Filter the entries below down to the lines that hold "range".

======== Data to process

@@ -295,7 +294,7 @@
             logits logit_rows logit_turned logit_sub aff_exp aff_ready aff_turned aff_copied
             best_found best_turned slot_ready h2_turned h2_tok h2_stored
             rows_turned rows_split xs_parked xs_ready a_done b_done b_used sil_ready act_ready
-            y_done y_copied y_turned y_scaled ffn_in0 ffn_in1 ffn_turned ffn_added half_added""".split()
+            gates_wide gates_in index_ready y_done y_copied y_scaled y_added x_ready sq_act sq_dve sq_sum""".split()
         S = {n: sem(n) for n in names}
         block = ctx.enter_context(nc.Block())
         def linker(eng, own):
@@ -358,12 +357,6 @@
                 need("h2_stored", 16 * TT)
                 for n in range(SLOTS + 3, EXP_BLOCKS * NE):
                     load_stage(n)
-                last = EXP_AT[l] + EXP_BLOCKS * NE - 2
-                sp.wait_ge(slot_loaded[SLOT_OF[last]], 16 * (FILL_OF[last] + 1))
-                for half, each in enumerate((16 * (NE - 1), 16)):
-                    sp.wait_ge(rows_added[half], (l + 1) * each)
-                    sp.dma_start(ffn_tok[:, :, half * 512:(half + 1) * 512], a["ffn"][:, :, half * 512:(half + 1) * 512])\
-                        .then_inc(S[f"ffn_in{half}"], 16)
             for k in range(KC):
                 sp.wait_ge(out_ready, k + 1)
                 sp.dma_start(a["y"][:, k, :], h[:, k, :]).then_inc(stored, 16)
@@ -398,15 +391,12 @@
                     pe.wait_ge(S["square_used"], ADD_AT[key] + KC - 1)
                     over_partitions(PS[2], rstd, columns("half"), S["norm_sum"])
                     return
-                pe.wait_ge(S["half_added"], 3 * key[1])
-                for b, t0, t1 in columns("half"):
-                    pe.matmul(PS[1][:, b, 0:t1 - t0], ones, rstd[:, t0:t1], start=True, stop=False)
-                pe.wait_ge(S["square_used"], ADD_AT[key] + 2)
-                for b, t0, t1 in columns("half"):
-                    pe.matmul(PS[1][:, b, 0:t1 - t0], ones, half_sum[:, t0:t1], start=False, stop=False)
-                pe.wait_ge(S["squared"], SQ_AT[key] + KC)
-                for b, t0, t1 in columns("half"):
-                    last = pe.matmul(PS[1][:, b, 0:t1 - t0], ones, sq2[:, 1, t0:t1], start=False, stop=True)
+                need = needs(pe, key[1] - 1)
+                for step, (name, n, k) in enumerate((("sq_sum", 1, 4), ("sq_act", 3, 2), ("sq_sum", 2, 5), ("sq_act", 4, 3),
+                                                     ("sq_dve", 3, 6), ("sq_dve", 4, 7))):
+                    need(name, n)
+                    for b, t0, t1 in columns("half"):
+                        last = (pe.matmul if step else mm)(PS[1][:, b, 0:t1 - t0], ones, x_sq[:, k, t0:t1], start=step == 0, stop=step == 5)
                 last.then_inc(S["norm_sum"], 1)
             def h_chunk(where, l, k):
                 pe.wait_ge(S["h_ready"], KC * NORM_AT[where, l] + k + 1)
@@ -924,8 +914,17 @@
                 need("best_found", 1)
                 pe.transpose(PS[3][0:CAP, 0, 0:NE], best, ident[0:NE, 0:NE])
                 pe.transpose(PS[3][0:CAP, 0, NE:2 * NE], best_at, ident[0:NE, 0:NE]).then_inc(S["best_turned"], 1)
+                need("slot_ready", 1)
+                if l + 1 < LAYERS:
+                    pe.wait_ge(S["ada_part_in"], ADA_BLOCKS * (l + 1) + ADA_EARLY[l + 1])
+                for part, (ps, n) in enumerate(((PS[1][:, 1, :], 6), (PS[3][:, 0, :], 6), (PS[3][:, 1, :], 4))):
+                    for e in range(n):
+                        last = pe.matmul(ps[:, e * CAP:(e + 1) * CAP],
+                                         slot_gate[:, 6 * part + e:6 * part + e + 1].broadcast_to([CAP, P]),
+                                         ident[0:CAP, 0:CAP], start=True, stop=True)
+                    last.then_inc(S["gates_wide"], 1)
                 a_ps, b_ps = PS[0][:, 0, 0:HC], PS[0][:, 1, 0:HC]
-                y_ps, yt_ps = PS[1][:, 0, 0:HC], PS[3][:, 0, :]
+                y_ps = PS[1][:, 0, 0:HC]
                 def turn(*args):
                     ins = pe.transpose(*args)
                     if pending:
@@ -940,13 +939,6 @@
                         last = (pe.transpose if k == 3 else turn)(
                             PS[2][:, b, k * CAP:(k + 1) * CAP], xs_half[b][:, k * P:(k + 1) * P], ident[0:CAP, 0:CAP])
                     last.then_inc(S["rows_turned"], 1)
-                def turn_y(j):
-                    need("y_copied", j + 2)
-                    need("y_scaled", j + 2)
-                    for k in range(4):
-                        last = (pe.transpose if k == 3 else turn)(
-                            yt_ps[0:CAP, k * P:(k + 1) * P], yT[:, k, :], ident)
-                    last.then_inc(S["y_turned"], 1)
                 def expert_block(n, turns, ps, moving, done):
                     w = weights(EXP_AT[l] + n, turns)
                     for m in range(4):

================

Result for this task –
                 for n in range(SLOTS + 3, EXP_BLOCKS * NE):
             for k in range(KC):
+                    for e in range(n):
-                    for k in range(4):
                     for m in range(4):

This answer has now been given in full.